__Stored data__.
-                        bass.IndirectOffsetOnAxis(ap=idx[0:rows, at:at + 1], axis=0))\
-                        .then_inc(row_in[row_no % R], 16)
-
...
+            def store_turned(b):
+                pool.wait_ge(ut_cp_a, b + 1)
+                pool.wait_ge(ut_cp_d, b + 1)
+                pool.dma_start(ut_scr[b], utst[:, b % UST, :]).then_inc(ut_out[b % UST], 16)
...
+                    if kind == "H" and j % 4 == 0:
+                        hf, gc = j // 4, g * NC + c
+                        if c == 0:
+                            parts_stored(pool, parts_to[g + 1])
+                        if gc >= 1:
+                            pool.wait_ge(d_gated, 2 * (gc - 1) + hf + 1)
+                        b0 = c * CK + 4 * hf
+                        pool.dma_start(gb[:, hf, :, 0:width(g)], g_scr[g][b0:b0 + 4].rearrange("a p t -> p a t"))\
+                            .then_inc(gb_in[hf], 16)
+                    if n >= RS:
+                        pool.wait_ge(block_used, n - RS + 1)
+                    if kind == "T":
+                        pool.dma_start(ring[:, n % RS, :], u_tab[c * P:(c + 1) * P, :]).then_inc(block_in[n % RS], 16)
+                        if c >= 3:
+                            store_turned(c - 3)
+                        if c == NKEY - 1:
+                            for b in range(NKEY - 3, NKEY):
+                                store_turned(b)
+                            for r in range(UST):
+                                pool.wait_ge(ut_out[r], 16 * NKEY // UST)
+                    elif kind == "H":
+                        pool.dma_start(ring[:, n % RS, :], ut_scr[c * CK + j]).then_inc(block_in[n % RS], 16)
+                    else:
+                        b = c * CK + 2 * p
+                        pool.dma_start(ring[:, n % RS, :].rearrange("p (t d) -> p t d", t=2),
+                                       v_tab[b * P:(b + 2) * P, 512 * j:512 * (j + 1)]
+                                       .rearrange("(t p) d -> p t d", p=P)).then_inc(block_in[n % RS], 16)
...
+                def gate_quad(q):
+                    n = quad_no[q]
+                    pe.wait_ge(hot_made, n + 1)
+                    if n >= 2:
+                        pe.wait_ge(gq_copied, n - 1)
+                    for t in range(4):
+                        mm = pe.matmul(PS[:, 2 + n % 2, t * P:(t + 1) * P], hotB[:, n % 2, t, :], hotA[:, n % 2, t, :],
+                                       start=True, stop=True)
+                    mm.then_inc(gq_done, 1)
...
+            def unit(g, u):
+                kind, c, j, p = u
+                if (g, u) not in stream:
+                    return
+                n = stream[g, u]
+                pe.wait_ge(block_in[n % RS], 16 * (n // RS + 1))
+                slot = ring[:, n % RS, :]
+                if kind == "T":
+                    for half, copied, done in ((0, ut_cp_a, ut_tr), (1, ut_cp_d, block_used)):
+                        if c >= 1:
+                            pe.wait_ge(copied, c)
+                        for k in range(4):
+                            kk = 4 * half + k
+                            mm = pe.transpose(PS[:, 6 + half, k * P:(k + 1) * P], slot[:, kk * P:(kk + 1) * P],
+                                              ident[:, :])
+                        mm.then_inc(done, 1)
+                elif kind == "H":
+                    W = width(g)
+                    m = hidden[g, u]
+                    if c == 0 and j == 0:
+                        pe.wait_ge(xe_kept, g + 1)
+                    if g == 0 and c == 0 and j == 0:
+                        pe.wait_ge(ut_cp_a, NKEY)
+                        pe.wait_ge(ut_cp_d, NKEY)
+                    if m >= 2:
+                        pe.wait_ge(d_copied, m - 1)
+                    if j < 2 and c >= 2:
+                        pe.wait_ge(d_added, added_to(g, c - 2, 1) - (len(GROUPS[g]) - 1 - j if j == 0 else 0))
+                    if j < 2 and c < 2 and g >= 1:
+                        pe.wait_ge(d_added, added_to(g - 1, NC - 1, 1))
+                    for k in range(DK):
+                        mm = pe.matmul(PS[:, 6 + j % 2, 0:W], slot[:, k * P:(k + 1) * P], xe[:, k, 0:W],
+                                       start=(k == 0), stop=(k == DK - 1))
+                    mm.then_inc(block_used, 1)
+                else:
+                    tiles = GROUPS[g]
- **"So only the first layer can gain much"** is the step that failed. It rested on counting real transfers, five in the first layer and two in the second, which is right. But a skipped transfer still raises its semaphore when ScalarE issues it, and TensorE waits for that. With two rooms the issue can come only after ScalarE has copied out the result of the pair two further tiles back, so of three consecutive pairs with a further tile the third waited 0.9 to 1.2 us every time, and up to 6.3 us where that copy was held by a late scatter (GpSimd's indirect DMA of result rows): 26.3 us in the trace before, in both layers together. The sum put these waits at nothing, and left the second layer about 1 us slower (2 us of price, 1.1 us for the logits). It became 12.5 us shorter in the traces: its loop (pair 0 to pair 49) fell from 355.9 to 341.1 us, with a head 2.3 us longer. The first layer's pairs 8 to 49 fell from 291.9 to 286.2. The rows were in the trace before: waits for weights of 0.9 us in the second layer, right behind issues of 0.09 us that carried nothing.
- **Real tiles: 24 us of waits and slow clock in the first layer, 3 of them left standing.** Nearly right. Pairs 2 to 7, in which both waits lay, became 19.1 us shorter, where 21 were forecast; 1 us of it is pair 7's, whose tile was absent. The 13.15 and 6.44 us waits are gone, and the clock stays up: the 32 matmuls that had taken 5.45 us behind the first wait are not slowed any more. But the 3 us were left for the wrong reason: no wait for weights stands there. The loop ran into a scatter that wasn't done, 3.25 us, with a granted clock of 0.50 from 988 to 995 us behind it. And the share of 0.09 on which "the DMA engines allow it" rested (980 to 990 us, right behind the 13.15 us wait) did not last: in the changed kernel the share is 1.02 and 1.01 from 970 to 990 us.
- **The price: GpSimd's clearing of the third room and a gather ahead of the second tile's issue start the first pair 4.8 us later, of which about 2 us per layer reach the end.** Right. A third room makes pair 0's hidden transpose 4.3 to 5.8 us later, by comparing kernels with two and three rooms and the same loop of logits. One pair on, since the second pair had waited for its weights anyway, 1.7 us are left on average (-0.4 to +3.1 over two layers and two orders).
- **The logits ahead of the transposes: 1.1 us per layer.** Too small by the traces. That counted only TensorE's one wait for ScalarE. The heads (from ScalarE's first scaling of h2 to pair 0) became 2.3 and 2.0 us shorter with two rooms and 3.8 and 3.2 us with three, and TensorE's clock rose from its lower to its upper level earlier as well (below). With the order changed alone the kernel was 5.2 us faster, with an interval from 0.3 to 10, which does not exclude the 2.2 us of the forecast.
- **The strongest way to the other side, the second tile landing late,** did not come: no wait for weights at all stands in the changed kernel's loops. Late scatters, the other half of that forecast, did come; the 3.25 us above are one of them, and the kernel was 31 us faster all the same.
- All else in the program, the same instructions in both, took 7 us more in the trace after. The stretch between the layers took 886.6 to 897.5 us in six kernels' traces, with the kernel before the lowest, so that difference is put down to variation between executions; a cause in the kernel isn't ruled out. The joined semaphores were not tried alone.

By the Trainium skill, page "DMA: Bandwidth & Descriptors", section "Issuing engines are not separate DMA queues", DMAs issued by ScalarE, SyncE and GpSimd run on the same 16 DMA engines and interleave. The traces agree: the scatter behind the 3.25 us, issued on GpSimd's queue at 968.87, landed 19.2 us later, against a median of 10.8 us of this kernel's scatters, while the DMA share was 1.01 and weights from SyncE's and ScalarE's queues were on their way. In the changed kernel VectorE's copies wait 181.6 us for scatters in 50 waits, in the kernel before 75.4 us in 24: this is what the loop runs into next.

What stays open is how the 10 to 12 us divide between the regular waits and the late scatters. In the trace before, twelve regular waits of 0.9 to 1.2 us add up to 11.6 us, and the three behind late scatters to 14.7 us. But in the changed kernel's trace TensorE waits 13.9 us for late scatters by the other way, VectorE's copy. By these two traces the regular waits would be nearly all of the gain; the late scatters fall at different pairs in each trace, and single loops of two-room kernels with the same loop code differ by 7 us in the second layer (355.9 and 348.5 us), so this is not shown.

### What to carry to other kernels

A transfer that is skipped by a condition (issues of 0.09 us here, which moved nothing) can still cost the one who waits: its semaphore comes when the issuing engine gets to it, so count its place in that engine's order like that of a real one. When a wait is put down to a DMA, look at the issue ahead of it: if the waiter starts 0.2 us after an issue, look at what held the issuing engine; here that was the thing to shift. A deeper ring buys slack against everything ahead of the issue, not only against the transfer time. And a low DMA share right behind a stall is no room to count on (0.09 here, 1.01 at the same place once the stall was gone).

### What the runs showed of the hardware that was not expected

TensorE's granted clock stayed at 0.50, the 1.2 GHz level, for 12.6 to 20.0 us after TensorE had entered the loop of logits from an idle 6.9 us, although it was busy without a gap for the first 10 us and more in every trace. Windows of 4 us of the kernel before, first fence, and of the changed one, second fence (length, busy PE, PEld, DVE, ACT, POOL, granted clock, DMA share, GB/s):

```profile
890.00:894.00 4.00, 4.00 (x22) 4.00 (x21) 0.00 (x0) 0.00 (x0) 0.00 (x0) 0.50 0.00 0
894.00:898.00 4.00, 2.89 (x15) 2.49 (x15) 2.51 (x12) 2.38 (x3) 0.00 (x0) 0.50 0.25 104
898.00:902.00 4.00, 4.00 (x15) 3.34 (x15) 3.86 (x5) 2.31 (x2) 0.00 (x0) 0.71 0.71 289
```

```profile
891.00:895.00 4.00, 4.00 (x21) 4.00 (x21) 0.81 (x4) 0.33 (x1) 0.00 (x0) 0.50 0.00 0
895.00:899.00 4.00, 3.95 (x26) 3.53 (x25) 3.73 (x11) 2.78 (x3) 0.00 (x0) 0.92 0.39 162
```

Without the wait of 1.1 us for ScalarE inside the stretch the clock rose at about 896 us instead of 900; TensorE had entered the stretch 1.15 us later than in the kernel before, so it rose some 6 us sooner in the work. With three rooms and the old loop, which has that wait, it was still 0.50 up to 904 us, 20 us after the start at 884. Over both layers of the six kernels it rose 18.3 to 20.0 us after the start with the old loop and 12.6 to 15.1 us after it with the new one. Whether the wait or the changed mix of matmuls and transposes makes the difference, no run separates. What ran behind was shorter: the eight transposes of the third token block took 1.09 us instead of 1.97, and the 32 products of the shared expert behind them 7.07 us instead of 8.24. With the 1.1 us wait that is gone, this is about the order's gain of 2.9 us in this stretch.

__What to produce__.
What is needed is an exact repetition of the lines from the first line of the records through the line containing "j:512 * (j + 1)]", both ends included, and nothing more.

__Task output__.
-                        bass.IndirectOffsetOnAxis(ap=idx[0:rows, at:at + 1], axis=0))\
-                        .then_inc(row_in[row_no % R], 16)
-
...
+            def store_turned(b):
+                pool.wait_ge(ut_cp_a, b + 1)
+                pool.wait_ge(ut_cp_d, b + 1)
+                pool.dma_start(ut_scr[b], utst[:, b % UST, :]).then_inc(ut_out[b % UST], 16)
...
+                    if kind == "H" and j % 4 == 0:
+                        hf, gc = j // 4, g * NC + c
+                        if c == 0:
+                            parts_stored(pool, parts_to[g + 1])
+                        if gc >= 1:
+                            pool.wait_ge(d_gated, 2 * (gc - 1) + hf + 1)
+                        b0 = c * CK + 4 * hf
+                        pool.dma_start(gb[:, hf, :, 0:width(g)], g_scr[g][b0:b0 + 4].rearrange("a p t -> p a t"))\
+                            .then_inc(gb_in[hf], 16)
+                    if n >= RS:
+                        pool.wait_ge(block_used, n - RS + 1)
+                    if kind == "T":
+                        pool.dma_start(ring[:, n % RS, :], u_tab[c * P:(c + 1) * P, :]).then_inc(block_in[n % RS], 16)
+                        if c >= 3:
+                            store_turned(c - 3)
+                        if c == NKEY - 1:
+                            for b in range(NKEY - 3, NKEY):
+                                store_turned(b)
+                            for r in range(UST):
+                                pool.wait_ge(ut_out[r], 16 * NKEY // UST)
+                    elif kind == "H":
+                        pool.dma_start(ring[:, n % RS, :], ut_scr[c * CK + j]).then_inc(block_in[n % RS], 16)
+                    else:
+                        b = c * CK + 2 * p
+                        pool.dma_start(ring[:, n % RS, :].rearrange("p (t d) -> p t d", t=2),
+                                       v_tab[b * P:(b + 2) * P, 512 * j:512 * (j + 1)]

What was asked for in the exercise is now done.